Source data:
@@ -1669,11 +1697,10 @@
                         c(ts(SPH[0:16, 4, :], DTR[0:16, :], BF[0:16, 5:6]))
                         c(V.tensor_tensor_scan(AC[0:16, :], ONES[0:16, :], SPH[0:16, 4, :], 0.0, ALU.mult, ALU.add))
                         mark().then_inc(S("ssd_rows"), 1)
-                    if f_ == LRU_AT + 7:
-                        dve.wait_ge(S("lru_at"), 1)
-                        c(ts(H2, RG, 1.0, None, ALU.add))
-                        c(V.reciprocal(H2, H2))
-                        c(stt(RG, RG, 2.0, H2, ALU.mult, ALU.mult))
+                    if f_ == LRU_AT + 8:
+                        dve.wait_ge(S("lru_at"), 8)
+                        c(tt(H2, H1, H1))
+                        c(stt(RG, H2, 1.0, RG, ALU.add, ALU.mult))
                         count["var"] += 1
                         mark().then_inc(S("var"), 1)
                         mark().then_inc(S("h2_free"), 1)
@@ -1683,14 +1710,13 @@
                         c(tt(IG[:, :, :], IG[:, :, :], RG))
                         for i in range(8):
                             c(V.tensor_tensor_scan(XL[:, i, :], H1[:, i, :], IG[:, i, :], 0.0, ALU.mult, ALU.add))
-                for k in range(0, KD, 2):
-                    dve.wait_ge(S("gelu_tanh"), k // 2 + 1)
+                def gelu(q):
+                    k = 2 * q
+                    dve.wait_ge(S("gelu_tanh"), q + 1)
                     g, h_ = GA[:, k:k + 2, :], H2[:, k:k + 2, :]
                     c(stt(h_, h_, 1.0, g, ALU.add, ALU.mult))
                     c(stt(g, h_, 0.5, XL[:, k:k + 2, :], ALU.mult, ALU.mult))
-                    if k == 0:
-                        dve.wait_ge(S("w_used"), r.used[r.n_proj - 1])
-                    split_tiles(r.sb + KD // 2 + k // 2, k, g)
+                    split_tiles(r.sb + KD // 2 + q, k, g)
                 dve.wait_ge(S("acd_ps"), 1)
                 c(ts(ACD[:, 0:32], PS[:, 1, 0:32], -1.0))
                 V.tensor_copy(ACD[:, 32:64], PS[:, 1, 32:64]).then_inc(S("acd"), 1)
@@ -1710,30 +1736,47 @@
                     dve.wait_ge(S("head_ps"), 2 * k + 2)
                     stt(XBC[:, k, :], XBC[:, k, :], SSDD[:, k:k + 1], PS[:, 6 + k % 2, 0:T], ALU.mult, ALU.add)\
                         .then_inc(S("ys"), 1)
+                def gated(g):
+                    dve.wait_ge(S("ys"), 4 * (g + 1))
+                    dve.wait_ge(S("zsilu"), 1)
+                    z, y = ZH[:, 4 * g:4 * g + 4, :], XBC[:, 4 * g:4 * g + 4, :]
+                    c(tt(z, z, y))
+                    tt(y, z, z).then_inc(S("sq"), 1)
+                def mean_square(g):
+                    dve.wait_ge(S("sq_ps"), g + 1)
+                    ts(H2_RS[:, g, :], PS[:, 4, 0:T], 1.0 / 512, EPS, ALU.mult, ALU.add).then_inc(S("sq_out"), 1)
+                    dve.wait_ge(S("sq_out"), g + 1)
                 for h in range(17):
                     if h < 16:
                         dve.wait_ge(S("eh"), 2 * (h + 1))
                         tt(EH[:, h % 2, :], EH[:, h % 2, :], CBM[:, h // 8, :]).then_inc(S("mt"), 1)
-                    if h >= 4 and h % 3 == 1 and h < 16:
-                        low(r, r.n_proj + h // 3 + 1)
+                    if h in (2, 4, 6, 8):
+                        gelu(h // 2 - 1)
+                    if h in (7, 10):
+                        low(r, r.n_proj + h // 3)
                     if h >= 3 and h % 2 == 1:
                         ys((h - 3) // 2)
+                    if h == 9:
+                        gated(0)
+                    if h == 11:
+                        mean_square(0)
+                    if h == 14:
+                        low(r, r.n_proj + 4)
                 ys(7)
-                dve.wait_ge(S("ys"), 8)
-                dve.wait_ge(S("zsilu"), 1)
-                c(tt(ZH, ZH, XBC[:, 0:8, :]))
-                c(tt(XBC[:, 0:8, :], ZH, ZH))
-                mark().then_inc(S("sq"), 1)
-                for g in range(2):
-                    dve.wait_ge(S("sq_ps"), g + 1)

#### EXERCISE BRIEF:
Each record above has to be retyped exactly, with nothing left out.

#### FINISHED EXERCISE:
@@ -1669,11 +1697,10 @@
                         c(ts(SPH[0:16, 4, :], DTR[0:16, :], BF[0:16, 5:6]))
                         c(V.tensor_tensor_scan(AC[0:16, :], ONES[0:16, :], SPH[0:16, 4, :], 0.0, ALU.mult, ALU.add))
                         mark().then_inc(S("ssd_rows"), 1)
-                    if f_ == LRU_AT + 7:
-                        dve.wait_ge(S("lru_at"), 1)
-                        c(ts(H2, RG, 1.0, None, ALU.add))
-                        c(V.reciprocal(H2, H2))
-                        c(stt(RG, RG, 2.0, H2, ALU.mult, ALU.mult))
+                    if f_ == LRU_AT + 8:
+                        dve.wait_ge(S("lru_at"), 8)
+                        c(tt(H2, H1, H1))
+                        c(stt(RG, H2, 1.0, RG, ALU.add, ALU.mult))
                         count["var"] += 1
                         mark().then_inc(S("var"), 1)
                         mark().then_inc(S("h2_free"), 1)
@@ -1683,14 +1710,13 @@
                         c(tt(IG[:, :, :], IG[:, :, :], RG))
                         for i in range(8):
                             c(V.tensor_tensor_scan(XL[:, i, :], H1[:, i, :], IG[:, i, :], 0.0, ALU.mult, ALU.add))
-                for k in range(0, KD, 2):
-                    dve.wait_ge(S("gelu_tanh"), k // 2 + 1)
+                def gelu(q):
+                    k = 2 * q
+                    dve.wait_ge(S("gelu_tanh"), q + 1)
                     g, h_ = GA[:, k:k + 2, :], H2[:, k:k + 2, :]
                     c(stt(h_, h_, 1.0, g, ALU.add, ALU.mult))
                     c(stt(g, h_, 0.5, XL[:, k:k + 2, :], ALU.mult, ALU.mult))
-                    if k == 0:
-                        dve.wait_ge(S("w_used"), r.used[r.n_proj - 1])
-                    split_tiles(r.sb + KD // 2 + k // 2, k, g)
+                    split_tiles(r.sb + KD // 2 + q, k, g)
                 dve.wait_ge(S("acd_ps"), 1)
                 c(ts(ACD[:, 0:32], PS[:, 1, 0:32], -1.0))
                 V.tensor_copy(ACD[:, 32:64], PS[:, 1, 32:64]).then_inc(S("acd"), 1)
@@ -1710,30 +1736,47 @@
                     dve.wait_ge(S("head_ps"), 2 * k + 2)
                     stt(XBC[:, k, :], XBC[:, k, :], SSDD[:, k:k + 1], PS[:, 6 + k % 2, 0:T], ALU.mult, ALU.add)\
                         .then_inc(S("ys"), 1)
+                def gated(g):
+                    dve.wait_ge(S("ys"), 4 * (g + 1))
+                    dve.wait_ge(S("zsilu"), 1)
+                    z, y = ZH[:, 4 * g:4 * g + 4, :], XBC[:, 4 * g:4 * g + 4, :]
+                    c(tt(z, z, y))
+                    tt(y, z, z).then_inc(S("sq"), 1)
+                def mean_square(g):
+                    dve.wait_ge(S("sq_ps"), g + 1)
+                    ts(H2_RS[:, g, :], PS[:, 4, 0:T], 1.0 / 512, EPS, ALU.mult, ALU.add).then_inc(S("sq_out"), 1)
+                    dve.wait_ge(S("sq_out"), g + 1)
                 for h in range(17):
                     if h < 16:
                         dve.wait_ge(S("eh"), 2 * (h + 1))
                         tt(EH[:, h % 2, :], EH[:, h % 2, :], CBM[:, h // 8, :]).then_inc(S("mt"), 1)
-                    if h >= 4 and h % 3 == 1 and h < 16:
-                        low(r, r.n_proj + h // 3 + 1)
+                    if h in (2, 4, 6, 8):
+                        gelu(h // 2 - 1)
+                    if h in (7, 10):
+                        low(r, r.n_proj + h // 3)
                     if h >= 3 and h % 2 == 1:
                         ys((h - 3) // 2)
+                    if h == 9:
+                        gated(0)
+                    if h == 11:
+                        mean_square(0)
+                    if h == 14:
+                        low(r, r.n_proj + 4)
                 ys(7)
-                dve.wait_ge(S("ys"), 8)
-                dve.wait_ge(S("zsilu"), 1)
-                c(tt(ZH, ZH, XBC[:, 0:8, :]))
-                c(tt(XBC[:, 0:8, :], ZH, ZH))
-                mark().then_inc(S("sq"), 1)
-                for g in range(2):
-                    dve.wait_ge(S("sq_ps"), g + 1)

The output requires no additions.